◆ EXCERPTED DATA ◆
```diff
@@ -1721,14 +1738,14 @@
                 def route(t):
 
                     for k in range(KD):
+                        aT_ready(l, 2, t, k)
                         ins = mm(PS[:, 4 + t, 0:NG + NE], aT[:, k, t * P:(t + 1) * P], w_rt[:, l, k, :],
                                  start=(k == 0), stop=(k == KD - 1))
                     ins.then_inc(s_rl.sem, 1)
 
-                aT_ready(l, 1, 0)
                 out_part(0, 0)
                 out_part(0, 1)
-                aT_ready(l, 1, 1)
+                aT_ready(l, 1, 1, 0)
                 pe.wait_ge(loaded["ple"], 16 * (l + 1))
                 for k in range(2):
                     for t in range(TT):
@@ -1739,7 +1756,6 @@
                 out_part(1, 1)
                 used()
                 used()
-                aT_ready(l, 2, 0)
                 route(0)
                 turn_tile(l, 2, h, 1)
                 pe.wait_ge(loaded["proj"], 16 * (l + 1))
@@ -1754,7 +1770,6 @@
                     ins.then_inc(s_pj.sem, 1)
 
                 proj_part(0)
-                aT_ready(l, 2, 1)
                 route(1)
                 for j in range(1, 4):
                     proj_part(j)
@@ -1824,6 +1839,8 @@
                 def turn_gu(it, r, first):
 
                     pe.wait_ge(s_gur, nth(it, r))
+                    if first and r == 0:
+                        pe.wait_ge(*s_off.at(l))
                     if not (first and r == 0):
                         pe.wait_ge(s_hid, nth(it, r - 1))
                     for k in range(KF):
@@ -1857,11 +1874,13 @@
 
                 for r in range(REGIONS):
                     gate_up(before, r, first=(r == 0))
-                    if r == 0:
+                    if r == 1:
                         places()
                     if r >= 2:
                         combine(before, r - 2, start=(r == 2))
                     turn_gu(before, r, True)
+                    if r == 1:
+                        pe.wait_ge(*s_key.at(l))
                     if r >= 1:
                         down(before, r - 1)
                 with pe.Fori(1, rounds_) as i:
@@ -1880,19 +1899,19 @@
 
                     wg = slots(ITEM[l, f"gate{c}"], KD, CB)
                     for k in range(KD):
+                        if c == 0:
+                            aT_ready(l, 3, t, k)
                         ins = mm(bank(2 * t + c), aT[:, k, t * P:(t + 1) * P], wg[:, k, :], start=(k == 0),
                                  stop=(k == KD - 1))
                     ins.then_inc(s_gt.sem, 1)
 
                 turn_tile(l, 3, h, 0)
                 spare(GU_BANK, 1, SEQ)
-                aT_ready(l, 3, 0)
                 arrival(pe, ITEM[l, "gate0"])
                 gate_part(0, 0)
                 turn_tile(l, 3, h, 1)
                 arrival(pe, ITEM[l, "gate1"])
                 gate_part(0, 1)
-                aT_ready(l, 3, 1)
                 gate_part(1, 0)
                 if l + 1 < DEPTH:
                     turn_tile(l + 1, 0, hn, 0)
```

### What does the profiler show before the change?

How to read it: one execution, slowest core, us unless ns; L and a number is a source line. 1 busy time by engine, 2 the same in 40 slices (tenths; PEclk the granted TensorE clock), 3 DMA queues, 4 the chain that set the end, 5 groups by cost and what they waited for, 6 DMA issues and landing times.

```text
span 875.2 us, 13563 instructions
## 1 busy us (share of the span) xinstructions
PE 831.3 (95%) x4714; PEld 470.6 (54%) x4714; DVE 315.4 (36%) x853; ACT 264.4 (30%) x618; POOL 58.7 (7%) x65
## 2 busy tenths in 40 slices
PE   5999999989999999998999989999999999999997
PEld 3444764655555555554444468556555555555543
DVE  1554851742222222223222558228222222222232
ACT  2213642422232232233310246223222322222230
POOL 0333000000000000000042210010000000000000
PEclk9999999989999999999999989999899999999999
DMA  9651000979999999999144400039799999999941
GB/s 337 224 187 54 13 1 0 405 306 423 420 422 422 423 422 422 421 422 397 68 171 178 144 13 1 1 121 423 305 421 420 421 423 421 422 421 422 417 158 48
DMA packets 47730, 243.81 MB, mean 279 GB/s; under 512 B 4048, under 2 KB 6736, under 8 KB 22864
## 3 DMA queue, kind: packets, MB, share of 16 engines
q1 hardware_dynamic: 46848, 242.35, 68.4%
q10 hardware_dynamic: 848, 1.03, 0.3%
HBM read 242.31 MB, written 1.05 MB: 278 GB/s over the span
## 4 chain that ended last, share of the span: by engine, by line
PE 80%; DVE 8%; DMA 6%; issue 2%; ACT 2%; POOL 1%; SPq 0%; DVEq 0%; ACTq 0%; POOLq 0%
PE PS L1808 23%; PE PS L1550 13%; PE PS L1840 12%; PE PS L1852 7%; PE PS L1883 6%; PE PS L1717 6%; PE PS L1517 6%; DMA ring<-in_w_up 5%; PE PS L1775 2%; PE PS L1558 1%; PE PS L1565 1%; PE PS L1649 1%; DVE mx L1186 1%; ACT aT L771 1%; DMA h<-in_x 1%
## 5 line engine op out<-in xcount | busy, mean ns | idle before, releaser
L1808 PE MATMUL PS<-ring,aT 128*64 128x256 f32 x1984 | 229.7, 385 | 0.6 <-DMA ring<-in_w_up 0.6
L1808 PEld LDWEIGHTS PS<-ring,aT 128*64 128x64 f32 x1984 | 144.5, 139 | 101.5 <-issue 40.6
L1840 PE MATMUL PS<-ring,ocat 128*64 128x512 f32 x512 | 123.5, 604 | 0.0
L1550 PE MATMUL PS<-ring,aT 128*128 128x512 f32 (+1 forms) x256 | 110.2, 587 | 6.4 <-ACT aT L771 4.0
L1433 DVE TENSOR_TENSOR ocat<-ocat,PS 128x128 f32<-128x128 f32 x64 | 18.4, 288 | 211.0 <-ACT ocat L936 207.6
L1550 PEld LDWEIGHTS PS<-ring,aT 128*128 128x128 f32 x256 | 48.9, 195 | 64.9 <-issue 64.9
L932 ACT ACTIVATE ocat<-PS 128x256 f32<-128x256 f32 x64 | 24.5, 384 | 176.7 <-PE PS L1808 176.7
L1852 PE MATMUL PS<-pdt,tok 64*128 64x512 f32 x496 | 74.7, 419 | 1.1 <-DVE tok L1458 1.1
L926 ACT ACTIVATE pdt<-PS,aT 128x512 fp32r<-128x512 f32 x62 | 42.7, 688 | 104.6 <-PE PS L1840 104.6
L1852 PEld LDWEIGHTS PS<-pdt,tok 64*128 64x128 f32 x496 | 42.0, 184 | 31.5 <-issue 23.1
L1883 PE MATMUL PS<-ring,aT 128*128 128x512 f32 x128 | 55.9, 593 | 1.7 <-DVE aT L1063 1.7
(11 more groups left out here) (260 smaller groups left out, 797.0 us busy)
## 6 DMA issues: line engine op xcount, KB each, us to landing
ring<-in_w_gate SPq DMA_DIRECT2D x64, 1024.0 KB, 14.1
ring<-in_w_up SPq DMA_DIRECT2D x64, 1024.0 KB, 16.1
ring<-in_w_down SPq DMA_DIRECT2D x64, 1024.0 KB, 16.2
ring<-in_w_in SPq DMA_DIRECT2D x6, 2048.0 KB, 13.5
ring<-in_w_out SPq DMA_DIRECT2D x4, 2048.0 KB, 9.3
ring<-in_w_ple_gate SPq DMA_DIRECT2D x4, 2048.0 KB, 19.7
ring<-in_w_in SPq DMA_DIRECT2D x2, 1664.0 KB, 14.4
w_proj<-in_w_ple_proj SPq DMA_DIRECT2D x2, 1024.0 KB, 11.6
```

◆ DESCRIPTION OF THE TASK ◆
Every line above that includes the word "share" must appear in the answer.

◆ ANSWER TO THIS EXERCISE ◆
## 1 busy us (share of the span) xinstructions
## 3 DMA queue, kind: packets, MB, share of 16 engines
## 4 chain that ended last, share of the span: by engine, by line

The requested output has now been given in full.